■ **WHAT TO WORK ON**:
Only one stretch of the data below is wanted: the lines starting at the one with "project_pe(pe, l, range(5))" and ending at the one with "rwkv_prepare_dve(v, l, I, L)", both included, given again exactly.

(Records from a collection)

=== Begin Enclosure ===

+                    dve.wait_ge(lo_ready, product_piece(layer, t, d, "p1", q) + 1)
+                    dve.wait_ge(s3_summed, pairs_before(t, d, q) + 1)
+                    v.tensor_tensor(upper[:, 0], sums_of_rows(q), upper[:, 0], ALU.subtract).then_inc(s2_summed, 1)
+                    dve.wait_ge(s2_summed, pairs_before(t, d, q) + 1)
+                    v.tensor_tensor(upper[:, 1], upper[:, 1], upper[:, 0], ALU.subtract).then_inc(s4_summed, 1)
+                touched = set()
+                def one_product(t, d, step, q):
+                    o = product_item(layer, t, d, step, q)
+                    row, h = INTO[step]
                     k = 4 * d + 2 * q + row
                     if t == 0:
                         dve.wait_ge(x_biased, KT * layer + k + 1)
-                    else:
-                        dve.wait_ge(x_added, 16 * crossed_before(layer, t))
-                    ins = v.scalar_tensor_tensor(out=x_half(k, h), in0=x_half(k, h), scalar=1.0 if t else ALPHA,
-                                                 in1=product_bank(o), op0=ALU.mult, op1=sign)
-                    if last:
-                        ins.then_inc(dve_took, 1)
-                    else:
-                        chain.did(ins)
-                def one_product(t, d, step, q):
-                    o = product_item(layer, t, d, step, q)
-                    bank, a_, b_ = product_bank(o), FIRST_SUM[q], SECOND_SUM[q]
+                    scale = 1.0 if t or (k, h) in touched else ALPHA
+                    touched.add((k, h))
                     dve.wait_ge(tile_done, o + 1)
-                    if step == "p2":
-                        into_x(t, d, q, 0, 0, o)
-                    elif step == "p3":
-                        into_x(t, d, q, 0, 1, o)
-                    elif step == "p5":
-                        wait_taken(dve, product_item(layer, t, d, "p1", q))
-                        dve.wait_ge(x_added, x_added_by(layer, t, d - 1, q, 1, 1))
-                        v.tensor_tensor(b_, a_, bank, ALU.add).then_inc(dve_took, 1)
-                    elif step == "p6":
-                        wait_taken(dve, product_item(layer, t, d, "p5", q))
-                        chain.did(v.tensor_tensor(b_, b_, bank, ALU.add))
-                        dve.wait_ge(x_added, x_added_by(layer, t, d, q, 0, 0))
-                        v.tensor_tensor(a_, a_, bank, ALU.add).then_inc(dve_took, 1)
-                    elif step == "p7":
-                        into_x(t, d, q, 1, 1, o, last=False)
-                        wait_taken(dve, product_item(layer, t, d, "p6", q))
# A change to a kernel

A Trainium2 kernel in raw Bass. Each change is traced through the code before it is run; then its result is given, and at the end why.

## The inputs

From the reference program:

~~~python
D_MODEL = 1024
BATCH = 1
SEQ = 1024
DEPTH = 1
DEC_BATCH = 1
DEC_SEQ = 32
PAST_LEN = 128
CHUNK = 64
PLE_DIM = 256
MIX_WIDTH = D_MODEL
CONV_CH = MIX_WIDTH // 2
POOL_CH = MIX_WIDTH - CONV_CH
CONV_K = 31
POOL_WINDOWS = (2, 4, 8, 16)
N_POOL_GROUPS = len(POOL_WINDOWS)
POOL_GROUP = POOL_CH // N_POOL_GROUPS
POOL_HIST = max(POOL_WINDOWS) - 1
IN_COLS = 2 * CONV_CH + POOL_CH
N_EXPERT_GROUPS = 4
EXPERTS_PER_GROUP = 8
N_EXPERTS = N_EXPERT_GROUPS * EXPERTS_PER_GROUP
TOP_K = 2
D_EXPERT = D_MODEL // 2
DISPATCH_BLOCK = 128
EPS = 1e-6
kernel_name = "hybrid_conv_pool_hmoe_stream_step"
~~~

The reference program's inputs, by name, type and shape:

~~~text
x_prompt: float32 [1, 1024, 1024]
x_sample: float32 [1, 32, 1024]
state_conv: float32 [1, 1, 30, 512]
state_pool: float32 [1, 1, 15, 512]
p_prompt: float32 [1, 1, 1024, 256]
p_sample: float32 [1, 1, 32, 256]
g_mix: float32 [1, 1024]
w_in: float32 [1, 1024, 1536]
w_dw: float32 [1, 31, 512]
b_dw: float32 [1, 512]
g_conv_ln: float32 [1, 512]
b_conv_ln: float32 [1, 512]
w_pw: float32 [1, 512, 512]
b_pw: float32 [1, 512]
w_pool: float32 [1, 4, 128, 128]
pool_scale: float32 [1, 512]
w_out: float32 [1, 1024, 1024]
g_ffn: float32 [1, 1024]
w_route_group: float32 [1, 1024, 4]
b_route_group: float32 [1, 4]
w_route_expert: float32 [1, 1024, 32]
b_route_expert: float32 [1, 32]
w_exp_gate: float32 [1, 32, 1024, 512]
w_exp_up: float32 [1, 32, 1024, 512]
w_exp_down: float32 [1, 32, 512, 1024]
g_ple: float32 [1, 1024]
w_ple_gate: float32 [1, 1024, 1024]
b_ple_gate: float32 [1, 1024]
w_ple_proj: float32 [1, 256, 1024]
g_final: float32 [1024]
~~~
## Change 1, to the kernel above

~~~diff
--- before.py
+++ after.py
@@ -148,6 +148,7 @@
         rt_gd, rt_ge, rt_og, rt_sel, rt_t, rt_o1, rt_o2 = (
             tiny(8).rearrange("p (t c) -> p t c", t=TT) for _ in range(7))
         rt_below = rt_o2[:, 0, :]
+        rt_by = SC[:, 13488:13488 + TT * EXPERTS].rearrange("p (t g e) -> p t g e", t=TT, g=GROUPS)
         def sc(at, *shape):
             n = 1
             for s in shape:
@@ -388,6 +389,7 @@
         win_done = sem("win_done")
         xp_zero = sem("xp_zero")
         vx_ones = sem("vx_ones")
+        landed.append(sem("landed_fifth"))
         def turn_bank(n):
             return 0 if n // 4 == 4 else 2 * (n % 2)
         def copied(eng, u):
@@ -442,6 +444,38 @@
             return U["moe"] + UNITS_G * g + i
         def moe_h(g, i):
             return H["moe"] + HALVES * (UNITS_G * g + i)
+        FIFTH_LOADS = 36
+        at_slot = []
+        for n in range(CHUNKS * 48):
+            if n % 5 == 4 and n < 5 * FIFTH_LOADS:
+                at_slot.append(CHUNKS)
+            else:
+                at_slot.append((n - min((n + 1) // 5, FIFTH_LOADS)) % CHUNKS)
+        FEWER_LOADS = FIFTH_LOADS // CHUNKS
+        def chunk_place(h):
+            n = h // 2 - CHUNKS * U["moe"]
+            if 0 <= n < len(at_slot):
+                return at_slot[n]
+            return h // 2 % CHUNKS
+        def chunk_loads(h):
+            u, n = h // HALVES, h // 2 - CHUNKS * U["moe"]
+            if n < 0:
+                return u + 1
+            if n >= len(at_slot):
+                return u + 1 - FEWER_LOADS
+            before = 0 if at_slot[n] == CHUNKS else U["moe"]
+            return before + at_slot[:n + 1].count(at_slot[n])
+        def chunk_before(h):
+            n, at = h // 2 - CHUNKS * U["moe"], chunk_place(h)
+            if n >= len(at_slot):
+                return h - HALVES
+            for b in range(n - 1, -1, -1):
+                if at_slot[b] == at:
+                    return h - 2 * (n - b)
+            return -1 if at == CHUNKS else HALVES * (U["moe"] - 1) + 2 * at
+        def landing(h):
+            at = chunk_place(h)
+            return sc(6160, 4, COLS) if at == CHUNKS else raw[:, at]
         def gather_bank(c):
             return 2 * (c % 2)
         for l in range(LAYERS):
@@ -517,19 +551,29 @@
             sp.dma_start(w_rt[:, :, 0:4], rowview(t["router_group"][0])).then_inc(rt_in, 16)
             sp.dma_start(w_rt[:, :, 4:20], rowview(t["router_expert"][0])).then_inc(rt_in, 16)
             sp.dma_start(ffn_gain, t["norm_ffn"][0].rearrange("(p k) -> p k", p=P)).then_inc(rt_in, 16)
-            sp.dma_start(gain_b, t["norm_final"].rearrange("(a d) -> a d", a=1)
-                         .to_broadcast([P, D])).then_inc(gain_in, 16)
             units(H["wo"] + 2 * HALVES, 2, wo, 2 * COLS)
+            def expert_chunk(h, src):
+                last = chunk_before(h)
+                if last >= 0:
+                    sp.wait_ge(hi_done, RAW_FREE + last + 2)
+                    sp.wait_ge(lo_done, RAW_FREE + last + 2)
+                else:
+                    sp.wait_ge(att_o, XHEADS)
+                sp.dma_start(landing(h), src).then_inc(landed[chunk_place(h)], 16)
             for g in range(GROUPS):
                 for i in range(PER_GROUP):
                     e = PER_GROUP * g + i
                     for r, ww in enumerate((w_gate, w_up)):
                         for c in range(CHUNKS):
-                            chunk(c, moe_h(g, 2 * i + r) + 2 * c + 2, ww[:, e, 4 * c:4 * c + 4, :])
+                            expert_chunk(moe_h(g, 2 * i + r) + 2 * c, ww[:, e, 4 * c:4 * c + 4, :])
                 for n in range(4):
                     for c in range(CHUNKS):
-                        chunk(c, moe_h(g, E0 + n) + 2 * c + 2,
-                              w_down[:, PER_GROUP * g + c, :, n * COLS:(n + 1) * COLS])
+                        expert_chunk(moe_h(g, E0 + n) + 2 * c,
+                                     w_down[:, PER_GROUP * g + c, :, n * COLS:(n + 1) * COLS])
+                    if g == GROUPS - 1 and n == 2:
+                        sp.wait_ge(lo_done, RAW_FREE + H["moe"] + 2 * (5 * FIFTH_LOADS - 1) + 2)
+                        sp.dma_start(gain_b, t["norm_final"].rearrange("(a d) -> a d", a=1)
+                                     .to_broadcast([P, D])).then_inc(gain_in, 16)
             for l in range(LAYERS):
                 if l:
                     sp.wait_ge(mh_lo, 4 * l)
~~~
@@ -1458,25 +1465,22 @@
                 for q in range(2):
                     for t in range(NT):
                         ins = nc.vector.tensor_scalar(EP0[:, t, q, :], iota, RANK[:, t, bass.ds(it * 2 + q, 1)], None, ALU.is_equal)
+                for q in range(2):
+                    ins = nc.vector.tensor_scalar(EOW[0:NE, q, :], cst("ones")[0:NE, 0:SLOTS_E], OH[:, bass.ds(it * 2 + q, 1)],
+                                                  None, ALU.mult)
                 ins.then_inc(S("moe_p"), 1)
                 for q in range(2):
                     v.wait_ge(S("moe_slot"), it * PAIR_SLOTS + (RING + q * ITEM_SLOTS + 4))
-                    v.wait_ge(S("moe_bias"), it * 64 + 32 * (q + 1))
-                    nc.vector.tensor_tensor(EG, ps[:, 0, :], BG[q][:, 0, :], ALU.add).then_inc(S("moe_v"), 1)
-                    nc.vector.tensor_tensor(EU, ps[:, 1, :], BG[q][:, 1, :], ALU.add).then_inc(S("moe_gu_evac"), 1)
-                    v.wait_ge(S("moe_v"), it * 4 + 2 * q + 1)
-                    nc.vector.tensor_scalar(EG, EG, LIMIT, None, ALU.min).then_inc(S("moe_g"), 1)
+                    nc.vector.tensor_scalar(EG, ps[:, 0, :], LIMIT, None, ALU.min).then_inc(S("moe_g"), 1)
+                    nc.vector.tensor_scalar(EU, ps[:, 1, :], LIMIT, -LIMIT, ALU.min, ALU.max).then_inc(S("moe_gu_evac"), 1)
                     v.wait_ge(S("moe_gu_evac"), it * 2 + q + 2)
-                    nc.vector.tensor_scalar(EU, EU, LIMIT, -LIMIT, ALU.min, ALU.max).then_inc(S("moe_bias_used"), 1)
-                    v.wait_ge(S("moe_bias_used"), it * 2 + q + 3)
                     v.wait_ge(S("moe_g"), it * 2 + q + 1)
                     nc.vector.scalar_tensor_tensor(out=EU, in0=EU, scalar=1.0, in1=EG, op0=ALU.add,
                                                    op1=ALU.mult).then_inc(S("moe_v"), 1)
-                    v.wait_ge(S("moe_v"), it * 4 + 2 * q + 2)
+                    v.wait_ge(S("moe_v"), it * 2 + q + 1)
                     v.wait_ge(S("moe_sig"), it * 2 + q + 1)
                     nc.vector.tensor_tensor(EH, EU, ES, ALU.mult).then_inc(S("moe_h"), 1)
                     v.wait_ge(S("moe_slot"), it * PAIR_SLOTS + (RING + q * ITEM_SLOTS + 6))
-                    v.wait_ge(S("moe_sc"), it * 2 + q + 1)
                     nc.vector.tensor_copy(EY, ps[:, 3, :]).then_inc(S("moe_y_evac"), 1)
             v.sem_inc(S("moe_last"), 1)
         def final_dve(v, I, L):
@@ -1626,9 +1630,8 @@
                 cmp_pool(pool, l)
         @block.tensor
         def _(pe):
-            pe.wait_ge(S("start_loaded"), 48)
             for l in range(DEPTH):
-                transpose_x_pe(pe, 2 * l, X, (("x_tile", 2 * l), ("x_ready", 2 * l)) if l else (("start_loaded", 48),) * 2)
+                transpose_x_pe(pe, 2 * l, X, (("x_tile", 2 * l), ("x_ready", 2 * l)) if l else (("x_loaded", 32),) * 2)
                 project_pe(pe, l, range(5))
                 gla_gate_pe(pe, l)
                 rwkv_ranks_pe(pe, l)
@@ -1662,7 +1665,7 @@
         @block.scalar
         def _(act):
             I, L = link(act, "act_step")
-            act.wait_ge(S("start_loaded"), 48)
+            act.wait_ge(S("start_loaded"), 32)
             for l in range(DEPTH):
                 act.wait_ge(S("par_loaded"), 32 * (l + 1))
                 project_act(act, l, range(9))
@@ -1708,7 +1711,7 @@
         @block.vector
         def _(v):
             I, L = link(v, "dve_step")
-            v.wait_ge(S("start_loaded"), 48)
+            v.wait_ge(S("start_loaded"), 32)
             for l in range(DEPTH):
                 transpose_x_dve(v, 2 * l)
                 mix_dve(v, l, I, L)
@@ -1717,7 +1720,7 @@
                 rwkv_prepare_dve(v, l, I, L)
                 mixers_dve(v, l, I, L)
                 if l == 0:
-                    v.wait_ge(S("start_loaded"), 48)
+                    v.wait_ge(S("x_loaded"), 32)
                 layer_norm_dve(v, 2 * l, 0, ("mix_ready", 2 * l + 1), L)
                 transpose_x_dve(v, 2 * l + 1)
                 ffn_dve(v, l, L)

=== End Enclosure ===

■ **COMPLETED EXERCISE**:
                 project_pe(pe, l, range(5))
                 gla_gate_pe(pe, l)
                 rwkv_ranks_pe(pe, l)
@@ -1662,7 +1665,7 @@
         @block.scalar
         def _(act):
             I, L = link(act, "act_step")
-            act.wait_ge(S("start_loaded"), 48)
+            act.wait_ge(S("start_loaded"), 32)
             for l in range(DEPTH):
                 act.wait_ge(S("par_loaded"), 32 * (l + 1))
                 project_act(act, l, range(9))
@@ -1708,7 +1711,7 @@
         @block.vector
         def _(v):
             I, L = link(v, "dve_step")
-            v.wait_ge(S("start_loaded"), 48)
+            v.wait_ge(S("start_loaded"), 32)
             for l in range(DEPTH):
                 transpose_x_dve(v, 2 * l)
                 mix_dve(v, l, I, L)
@@ -1717,7 +1720,7 @@
                 rwkv_prepare_dve(v, l, I, L)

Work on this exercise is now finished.